Material provided:
┄┄┄┄┄┄┄┄┄┄

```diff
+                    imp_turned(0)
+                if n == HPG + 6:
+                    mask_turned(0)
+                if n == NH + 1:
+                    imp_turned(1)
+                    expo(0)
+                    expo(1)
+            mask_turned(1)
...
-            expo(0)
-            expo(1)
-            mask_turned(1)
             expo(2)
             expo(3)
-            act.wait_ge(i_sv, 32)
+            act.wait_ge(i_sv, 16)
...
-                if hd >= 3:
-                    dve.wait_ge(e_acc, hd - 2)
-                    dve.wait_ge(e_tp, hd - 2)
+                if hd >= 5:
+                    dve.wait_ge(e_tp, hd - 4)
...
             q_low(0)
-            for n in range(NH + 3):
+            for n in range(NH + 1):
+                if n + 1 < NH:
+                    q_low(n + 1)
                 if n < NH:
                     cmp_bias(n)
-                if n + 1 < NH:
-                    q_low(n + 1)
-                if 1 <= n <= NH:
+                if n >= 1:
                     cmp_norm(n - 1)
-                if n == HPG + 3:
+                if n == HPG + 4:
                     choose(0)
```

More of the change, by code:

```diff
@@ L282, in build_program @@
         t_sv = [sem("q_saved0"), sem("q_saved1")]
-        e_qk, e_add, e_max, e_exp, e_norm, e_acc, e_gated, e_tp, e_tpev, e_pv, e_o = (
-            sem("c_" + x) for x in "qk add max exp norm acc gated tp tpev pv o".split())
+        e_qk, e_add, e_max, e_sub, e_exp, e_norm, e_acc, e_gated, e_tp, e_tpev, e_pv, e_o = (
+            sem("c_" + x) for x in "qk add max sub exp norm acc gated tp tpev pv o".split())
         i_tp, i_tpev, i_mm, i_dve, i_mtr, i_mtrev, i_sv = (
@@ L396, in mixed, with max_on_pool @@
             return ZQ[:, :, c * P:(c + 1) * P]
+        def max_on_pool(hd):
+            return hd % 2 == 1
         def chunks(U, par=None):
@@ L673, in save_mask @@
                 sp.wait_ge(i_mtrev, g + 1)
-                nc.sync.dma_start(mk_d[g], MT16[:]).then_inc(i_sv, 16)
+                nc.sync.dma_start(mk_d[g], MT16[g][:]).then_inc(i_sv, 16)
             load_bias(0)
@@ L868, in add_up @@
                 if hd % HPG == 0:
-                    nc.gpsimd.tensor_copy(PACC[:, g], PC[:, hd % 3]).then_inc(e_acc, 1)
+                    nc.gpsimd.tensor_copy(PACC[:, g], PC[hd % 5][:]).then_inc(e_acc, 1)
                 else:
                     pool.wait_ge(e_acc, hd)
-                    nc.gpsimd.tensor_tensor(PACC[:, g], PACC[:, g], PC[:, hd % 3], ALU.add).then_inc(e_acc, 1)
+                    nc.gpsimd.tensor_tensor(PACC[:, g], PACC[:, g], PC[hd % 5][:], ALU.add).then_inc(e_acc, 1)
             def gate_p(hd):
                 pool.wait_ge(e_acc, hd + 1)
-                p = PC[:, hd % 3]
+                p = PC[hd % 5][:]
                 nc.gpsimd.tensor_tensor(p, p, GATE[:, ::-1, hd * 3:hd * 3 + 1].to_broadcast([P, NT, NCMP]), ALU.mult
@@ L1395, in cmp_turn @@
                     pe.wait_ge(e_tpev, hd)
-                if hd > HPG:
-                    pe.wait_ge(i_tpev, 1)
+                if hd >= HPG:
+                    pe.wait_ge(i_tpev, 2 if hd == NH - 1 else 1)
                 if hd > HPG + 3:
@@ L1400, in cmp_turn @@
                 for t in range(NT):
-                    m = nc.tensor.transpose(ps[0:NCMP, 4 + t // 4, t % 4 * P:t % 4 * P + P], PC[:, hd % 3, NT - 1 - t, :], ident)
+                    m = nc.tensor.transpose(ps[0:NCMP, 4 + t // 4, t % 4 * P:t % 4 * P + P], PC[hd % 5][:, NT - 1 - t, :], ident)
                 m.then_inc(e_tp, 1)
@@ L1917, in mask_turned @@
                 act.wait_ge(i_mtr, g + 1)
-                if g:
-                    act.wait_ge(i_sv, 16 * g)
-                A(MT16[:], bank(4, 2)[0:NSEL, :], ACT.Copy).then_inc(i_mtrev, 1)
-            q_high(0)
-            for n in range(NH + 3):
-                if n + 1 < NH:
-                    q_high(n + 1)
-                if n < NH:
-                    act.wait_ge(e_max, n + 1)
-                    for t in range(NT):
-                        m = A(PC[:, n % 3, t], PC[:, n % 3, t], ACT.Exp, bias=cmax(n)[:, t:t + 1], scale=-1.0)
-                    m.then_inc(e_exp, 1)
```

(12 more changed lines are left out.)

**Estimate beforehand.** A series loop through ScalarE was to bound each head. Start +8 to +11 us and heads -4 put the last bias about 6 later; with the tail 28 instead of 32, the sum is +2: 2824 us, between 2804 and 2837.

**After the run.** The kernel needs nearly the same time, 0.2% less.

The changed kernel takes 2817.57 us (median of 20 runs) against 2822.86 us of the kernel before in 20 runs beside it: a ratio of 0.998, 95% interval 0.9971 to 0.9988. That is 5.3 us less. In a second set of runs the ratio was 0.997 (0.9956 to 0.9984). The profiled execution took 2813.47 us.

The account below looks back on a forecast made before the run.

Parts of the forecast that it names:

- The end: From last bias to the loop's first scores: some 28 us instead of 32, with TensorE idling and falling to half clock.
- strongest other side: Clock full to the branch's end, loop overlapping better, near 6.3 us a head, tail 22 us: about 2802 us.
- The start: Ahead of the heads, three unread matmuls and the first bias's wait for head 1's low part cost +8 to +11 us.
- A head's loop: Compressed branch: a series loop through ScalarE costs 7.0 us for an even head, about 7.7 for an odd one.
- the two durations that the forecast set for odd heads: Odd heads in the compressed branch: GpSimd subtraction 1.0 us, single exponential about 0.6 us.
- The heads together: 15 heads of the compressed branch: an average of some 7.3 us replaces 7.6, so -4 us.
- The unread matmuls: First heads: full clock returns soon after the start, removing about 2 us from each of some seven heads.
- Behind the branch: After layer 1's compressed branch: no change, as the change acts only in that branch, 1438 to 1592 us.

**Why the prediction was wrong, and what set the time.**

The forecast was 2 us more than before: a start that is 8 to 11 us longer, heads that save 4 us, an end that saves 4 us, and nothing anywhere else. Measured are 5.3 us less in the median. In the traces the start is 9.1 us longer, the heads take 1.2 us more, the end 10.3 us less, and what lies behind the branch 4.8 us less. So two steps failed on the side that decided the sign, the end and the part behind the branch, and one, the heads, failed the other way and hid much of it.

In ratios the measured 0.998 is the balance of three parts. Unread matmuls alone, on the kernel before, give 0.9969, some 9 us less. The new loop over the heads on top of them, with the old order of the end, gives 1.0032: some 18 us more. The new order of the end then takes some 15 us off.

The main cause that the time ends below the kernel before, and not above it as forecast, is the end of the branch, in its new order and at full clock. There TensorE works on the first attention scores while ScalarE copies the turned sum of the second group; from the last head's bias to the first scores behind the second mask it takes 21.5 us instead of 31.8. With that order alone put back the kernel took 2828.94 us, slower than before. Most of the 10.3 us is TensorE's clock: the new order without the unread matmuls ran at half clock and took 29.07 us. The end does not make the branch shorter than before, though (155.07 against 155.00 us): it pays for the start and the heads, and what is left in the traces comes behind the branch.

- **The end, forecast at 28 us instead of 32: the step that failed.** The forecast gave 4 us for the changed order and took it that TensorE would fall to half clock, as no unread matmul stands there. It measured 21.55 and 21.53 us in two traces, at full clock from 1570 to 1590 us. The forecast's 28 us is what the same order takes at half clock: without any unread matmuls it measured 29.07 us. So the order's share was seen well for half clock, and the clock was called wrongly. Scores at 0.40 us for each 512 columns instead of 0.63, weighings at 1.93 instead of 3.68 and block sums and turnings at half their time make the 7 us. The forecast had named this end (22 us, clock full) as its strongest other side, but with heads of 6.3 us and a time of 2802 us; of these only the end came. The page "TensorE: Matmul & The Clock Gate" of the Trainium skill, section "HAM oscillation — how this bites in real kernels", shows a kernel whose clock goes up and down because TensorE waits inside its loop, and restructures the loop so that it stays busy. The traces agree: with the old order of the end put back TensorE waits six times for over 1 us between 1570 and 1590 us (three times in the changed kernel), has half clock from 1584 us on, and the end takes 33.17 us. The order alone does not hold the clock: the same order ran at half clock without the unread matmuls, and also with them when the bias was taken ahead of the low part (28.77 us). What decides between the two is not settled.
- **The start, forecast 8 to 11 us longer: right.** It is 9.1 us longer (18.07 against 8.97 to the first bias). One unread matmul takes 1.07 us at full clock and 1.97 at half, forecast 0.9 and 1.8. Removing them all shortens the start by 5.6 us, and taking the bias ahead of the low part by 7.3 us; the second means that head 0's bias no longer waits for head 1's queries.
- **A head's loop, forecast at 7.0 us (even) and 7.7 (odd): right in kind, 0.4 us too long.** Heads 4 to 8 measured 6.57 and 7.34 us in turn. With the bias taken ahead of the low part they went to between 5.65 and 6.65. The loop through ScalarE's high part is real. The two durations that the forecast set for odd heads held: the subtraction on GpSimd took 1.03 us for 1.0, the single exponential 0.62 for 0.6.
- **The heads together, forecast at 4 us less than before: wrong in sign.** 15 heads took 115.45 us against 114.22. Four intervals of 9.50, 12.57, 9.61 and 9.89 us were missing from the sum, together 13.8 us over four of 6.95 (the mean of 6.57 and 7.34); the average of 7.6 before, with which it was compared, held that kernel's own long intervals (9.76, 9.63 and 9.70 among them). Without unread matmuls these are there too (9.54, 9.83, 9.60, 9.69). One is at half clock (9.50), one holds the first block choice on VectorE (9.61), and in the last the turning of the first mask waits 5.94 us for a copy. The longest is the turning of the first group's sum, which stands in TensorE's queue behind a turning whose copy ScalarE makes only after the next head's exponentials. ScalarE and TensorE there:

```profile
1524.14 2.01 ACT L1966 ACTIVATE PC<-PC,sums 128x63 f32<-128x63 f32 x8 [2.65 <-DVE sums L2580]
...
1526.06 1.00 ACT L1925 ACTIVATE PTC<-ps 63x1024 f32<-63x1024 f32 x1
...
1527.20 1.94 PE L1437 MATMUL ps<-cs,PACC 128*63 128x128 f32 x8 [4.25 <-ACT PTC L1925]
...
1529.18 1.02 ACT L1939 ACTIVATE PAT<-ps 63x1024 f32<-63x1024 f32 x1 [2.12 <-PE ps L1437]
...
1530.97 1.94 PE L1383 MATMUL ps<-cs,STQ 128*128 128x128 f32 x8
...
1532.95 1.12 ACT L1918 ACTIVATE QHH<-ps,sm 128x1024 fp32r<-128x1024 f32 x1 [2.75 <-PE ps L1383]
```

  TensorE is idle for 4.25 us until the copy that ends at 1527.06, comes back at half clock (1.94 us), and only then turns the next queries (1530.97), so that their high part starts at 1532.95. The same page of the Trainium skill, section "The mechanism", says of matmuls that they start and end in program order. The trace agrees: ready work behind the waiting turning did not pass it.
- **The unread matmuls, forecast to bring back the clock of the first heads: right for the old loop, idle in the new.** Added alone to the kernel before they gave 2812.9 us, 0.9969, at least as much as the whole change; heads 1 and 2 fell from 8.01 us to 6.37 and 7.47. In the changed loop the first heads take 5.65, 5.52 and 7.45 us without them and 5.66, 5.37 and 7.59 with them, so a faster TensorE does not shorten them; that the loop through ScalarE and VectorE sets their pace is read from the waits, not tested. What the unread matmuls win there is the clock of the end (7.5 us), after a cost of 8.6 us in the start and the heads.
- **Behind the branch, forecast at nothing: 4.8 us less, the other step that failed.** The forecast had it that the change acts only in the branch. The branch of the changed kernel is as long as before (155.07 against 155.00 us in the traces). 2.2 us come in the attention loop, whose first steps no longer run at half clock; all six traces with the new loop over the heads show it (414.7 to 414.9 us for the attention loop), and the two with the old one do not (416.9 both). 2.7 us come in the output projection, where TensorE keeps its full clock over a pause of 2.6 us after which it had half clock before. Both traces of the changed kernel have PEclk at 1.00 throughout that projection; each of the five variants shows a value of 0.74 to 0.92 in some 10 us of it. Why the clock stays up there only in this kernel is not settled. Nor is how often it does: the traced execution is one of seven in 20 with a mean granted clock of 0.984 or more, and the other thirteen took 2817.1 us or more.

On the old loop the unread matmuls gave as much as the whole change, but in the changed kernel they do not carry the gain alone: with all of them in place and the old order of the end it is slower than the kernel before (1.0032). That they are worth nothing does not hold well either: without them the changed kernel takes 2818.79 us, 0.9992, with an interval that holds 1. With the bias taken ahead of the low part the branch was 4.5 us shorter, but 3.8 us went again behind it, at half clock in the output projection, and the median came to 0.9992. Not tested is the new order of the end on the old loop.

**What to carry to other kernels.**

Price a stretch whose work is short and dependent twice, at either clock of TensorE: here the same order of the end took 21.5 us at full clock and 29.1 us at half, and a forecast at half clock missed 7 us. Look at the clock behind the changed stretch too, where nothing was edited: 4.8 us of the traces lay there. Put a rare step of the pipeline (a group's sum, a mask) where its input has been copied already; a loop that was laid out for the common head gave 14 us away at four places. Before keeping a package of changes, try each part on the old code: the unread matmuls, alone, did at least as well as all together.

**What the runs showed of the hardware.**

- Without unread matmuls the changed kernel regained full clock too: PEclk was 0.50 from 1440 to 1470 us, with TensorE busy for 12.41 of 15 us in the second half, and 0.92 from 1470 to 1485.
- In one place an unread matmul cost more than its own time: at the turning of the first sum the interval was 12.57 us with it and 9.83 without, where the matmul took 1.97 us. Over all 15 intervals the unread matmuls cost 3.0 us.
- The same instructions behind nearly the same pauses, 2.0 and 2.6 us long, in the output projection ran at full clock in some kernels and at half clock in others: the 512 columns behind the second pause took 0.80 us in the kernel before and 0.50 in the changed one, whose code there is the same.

┄┄┄┄┄┄┄┄┄┄

Work task:
Within the data above, the lines from the one with "In ratios the" to the one with "The main cause" must be repeated exactly; no other line belongs in the answer.

Response below:
In ratios the measured 0.998 is the balance of three parts. Unread matmuls alone, on the kernel before, give 0.9969, some 9 us less. The new loop over the heads on top of them, with the old order of the end, gives 1.0032: some 18 us more. The new order of the end then takes some 15 us off.

The main cause that the time ends below the kernel before, and not above it as forecast, is the end of the branch, in its new order and at full clock. There TensorE works on the first attention scores while ScalarE copies the turned sum of the second group; from the last head's bias to the first scores behind the second mask it takes 21.5 us instead of 31.8. With that order alone put back the kernel took 2828.94 us, slower than before. Most of the 10.3 us is TensorE's clock: the new order without the unread matmuls ran at half clock and took 29.07 us. The end does not make the branch shorter than before, though (155.07 against 155.00 us): it pays for the start and the heads, and what is left in the traces comes behind the branch.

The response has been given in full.